* What you are asked to do:
Reading the listing that follows, count the lines where "this" appears, and answer with only that count.

* Listed records:
□ □ □ □
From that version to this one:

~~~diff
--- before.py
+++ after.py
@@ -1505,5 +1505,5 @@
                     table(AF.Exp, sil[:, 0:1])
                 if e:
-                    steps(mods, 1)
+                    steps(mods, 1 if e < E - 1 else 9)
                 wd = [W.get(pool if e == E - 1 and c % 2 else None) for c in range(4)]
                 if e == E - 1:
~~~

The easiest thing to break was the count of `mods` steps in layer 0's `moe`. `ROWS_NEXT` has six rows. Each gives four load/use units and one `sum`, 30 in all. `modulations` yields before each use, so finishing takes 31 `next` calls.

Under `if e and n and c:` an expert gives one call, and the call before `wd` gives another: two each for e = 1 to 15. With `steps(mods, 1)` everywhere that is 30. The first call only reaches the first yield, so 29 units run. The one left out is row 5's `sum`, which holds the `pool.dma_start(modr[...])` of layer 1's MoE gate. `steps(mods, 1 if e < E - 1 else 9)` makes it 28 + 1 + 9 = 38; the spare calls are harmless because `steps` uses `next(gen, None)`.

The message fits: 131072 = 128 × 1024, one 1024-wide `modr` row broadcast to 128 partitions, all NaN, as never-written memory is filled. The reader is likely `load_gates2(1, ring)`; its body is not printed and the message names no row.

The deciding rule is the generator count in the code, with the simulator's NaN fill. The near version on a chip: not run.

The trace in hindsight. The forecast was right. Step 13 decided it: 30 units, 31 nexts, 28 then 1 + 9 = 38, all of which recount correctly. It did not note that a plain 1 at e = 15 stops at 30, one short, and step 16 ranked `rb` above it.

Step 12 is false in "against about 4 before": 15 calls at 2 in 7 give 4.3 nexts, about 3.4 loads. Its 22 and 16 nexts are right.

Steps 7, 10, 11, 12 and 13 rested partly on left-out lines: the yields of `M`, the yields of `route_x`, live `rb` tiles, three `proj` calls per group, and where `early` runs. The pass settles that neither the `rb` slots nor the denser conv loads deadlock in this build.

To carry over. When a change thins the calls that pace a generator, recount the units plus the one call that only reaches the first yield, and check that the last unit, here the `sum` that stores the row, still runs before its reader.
□ □ □ □
* Written answer:
2